YOUR GOAL: Starting at the line that contains "bias=SMX[0:nq, s, 8" in the listing below, write out every line word for word until you have written the line that contains "act.wait_ge(y_out, 16 * CK)".

SUPPLIED RECORDS:
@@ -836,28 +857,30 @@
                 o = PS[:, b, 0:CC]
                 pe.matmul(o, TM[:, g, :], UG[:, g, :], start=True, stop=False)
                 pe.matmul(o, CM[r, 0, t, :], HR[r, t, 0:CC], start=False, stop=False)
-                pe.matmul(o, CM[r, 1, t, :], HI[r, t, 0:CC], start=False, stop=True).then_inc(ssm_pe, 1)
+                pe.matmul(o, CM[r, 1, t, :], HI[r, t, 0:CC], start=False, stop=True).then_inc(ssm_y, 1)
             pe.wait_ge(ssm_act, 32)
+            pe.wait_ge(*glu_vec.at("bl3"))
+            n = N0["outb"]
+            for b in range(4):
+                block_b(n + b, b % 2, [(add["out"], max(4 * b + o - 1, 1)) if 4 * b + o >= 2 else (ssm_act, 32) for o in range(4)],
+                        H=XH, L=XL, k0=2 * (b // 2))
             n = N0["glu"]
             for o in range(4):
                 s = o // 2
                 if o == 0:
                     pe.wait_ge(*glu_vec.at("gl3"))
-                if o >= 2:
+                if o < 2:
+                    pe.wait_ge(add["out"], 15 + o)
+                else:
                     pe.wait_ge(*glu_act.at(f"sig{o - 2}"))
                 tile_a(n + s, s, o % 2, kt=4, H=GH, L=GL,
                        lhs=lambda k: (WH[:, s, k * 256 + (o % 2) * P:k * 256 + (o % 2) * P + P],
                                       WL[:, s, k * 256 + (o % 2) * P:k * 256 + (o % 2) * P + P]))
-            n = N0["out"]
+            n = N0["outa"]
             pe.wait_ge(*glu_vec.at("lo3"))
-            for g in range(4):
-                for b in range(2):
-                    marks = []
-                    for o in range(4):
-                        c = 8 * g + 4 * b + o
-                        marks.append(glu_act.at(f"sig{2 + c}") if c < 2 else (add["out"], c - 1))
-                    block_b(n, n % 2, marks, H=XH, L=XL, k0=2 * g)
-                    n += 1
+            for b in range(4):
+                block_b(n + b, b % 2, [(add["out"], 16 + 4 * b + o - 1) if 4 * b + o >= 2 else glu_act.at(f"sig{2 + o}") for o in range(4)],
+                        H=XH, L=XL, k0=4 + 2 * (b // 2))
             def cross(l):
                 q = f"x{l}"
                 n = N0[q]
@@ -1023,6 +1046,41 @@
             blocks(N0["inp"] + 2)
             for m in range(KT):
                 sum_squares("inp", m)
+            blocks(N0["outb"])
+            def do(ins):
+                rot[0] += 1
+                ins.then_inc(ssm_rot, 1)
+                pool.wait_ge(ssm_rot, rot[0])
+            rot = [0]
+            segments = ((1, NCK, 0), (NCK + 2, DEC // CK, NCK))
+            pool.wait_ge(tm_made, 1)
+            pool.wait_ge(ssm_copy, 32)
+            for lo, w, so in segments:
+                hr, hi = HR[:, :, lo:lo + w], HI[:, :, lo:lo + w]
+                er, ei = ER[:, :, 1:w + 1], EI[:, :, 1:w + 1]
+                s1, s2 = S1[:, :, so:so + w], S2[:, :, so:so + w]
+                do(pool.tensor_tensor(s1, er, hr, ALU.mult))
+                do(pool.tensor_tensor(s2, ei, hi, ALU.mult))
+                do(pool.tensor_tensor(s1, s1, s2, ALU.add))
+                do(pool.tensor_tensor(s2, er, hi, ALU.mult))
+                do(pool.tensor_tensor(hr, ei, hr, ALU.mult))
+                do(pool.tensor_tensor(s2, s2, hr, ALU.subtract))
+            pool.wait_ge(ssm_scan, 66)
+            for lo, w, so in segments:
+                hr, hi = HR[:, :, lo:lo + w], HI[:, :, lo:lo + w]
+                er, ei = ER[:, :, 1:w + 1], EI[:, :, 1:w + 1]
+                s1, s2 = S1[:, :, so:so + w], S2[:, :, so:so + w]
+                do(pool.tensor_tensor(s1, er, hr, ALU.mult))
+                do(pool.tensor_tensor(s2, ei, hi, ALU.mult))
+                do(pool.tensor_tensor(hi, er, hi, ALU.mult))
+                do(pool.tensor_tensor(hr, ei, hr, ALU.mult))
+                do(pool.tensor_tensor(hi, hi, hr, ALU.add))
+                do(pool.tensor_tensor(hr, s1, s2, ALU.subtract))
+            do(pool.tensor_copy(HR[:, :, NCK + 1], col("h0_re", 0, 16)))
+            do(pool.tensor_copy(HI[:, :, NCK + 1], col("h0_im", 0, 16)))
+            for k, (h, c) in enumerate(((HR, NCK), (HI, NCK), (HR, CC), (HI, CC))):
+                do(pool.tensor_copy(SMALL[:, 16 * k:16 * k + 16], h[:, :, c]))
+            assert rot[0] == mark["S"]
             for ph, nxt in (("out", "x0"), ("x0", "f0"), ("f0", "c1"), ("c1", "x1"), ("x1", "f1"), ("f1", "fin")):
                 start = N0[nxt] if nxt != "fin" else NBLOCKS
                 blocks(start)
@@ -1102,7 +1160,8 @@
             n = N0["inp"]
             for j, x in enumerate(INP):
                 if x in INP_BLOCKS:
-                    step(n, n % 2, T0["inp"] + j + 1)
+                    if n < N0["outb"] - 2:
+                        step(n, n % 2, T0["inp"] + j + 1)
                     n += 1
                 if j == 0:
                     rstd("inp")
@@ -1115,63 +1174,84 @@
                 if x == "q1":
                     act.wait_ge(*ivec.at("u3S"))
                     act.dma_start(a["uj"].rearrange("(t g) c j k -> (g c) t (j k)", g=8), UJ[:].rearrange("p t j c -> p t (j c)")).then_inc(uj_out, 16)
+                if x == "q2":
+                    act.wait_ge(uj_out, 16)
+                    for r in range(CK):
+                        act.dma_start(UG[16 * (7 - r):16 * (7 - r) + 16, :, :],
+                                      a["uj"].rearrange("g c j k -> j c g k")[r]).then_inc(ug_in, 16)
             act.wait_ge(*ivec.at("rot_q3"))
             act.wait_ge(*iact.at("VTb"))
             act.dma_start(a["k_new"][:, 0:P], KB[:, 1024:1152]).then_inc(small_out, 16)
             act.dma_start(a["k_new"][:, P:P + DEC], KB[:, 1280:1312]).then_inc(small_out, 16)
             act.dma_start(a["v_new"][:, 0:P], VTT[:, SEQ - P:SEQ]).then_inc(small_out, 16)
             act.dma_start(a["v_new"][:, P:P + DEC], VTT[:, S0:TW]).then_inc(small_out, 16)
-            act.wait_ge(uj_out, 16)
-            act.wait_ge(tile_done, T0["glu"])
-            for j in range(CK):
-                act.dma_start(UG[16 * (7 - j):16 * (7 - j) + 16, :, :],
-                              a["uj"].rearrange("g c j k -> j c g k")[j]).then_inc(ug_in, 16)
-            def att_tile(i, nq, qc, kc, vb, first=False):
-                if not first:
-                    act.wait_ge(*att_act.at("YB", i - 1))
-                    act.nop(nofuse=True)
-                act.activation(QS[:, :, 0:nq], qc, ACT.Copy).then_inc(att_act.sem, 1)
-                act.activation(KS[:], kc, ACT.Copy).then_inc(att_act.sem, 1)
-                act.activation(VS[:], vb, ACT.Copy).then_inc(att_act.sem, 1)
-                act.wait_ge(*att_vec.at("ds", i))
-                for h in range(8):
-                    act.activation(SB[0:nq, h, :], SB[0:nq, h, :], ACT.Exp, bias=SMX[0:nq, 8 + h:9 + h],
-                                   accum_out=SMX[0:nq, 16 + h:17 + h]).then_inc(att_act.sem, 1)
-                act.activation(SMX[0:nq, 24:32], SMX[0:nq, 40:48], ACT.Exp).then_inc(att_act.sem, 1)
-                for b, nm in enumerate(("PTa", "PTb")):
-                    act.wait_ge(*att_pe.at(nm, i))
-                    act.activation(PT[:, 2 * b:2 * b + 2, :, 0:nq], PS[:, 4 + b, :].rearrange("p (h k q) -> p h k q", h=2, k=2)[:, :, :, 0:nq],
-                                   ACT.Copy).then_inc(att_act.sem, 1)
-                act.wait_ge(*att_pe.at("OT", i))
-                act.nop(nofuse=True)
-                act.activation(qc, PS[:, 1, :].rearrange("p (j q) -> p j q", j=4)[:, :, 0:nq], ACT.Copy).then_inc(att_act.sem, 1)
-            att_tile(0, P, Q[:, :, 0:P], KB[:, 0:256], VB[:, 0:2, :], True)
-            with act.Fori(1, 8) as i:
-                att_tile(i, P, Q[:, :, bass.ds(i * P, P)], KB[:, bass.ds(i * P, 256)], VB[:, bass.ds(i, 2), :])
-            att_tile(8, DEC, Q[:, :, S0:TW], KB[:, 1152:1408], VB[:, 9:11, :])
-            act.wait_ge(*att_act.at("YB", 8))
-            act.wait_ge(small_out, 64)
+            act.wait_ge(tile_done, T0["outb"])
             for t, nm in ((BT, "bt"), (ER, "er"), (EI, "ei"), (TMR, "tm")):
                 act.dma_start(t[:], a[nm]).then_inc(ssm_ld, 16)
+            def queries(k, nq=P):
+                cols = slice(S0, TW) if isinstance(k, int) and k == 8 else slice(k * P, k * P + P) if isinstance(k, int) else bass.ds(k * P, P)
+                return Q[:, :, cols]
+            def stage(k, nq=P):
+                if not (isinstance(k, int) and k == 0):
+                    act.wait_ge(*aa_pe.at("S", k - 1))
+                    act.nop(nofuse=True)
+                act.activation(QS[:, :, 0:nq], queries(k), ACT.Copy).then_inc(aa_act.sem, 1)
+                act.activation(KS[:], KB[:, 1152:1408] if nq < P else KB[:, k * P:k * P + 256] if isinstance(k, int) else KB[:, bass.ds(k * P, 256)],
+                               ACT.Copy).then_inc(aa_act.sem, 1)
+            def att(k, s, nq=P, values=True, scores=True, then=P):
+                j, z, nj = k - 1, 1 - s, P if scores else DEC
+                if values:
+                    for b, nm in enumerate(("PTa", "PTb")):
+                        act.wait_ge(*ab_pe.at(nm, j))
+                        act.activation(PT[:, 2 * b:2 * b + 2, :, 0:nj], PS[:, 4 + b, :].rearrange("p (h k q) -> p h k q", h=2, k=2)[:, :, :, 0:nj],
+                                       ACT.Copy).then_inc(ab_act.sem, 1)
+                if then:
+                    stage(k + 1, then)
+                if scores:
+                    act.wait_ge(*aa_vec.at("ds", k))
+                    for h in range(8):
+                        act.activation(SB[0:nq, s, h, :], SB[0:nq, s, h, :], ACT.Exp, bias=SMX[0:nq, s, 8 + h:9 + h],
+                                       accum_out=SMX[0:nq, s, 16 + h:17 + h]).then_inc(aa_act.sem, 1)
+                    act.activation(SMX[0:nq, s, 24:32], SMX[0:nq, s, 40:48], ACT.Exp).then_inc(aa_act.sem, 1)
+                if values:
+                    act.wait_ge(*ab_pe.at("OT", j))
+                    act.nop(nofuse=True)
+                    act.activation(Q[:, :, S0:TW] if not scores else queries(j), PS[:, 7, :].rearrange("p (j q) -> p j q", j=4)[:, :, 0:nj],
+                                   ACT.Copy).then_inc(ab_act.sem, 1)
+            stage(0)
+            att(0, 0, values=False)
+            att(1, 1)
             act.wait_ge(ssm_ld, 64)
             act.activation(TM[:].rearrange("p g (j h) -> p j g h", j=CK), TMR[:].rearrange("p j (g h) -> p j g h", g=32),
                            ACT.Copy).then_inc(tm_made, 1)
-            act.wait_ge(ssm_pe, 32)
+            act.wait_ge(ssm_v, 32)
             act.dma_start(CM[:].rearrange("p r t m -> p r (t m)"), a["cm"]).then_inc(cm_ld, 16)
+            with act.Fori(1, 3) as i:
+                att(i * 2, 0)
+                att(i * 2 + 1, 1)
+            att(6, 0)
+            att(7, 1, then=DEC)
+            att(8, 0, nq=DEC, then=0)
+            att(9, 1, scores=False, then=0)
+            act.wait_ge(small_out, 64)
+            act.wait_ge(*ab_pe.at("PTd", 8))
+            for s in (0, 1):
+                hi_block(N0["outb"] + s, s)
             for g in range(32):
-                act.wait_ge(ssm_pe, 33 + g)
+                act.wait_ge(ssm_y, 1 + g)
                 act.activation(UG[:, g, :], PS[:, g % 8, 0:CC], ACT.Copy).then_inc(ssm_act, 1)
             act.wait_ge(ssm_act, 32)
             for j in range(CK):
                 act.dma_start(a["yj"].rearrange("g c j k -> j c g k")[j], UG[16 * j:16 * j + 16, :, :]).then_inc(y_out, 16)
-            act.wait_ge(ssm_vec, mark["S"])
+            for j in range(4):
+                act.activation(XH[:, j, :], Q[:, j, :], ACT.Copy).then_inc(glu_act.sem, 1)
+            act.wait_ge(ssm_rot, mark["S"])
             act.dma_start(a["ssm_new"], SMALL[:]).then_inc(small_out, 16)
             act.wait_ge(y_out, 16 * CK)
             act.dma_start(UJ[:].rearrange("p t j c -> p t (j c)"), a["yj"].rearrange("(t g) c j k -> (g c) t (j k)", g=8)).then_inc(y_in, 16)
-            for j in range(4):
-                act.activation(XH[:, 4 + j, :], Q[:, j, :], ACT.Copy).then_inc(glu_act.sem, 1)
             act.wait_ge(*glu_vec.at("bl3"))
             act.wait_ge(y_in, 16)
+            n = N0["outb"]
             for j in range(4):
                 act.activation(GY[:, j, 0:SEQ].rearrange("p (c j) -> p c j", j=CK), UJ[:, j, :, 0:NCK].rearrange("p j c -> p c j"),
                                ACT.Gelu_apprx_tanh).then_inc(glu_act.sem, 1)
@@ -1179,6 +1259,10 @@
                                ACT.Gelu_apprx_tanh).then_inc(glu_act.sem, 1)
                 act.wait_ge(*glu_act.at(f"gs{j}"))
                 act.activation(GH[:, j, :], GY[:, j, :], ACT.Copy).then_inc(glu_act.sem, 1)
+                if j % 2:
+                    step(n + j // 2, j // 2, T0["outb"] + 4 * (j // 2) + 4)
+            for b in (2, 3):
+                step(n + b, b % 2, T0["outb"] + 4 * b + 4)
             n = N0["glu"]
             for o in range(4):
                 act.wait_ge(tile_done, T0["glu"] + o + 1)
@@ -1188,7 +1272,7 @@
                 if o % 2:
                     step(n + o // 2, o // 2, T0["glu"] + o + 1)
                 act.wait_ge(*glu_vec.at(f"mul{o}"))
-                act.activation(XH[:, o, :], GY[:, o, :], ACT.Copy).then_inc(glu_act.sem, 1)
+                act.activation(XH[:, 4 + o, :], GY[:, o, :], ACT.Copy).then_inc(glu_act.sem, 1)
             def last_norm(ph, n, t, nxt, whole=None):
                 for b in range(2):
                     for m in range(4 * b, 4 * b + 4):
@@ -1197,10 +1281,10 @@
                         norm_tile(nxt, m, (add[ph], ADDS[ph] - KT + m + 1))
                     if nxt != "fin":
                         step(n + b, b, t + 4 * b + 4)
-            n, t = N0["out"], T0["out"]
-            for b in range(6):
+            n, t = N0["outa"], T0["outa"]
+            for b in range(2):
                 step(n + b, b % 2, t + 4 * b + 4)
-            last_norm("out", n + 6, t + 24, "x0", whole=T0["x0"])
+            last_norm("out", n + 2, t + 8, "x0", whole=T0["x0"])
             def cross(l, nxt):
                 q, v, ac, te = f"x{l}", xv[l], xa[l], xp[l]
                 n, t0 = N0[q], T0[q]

EXERCISE RESPONSE:
+                        act.activation(SB[0:nq, s, h, :], SB[0:nq, s, h, :], ACT.Exp, bias=SMX[0:nq, s, 8 + h:9 + h],
+                                       accum_out=SMX[0:nq, s, 16 + h:17 + h]).then_inc(aa_act.sem, 1)
+                    act.activation(SMX[0:nq, s, 24:32], SMX[0:nq, s, 40:48], ACT.Exp).then_inc(aa_act.sem, 1)
+                if values:
+                    act.wait_ge(*ab_pe.at("OT", j))
+                    act.nop(nofuse=True)
+                    act.activation(Q[:, :, S0:TW] if not scores else queries(j), PS[:, 7, :].rearrange("p (j q) -> p j q", j=4)[:, :, 0:nj],
+                                   ACT.Copy).then_inc(ab_act.sem, 1)
+            stage(0)
+            att(0, 0, values=False)
+            att(1, 1)
             act.wait_ge(ssm_ld, 64)
             act.activation(TM[:].rearrange("p g (j h) -> p j g h", j=CK), TMR[:].rearrange("p j (g h) -> p j g h", g=32),
                            ACT.Copy).then_inc(tm_made, 1)
-            act.wait_ge(ssm_pe, 32)
+            act.wait_ge(ssm_v, 32)
             act.dma_start(CM[:].rearrange("p r t m -> p r (t m)"), a["cm"]).then_inc(cm_ld, 16)
+            with act.Fori(1, 3) as i:
+                att(i * 2, 0)
+                att(i * 2 + 1, 1)
+            att(6, 0)
+            att(7, 1, then=DEC)
+            att(8, 0, nq=DEC, then=0)
+            att(9, 1, scores=False, then=0)
+            act.wait_ge(small_out, 64)
+            act.wait_ge(*ab_pe.at("PTd", 8))
+            for s in (0, 1):
+                hi_block(N0["outb"] + s, s)
             for g in range(32):
-                act.wait_ge(ssm_pe, 33 + g)
+                act.wait_ge(ssm_y, 1 + g)
                 act.activation(UG[:, g, :], PS[:, g % 8, 0:CC], ACT.Copy).then_inc(ssm_act, 1)
             act.wait_ge(ssm_act, 32)
             for j in range(CK):
                 act.dma_start(a["yj"].rearrange("g c j k -> j c g k")[j], UG[16 * j:16 * j + 16, :, :]).then_inc(y_out, 16)
-            act.wait_ge(ssm_vec, mark["S"])
+            for j in range(4):
+                act.activation(XH[:, j, :], Q[:, j, :], ACT.Copy).then_inc(glu_act.sem, 1)
+            act.wait_ge(ssm_rot, mark["S"])
             act.dma_start(a["ssm_new"], SMALL[:]).then_inc(small_out, 16)
             act.wait_ge(y_out, 16 * CK)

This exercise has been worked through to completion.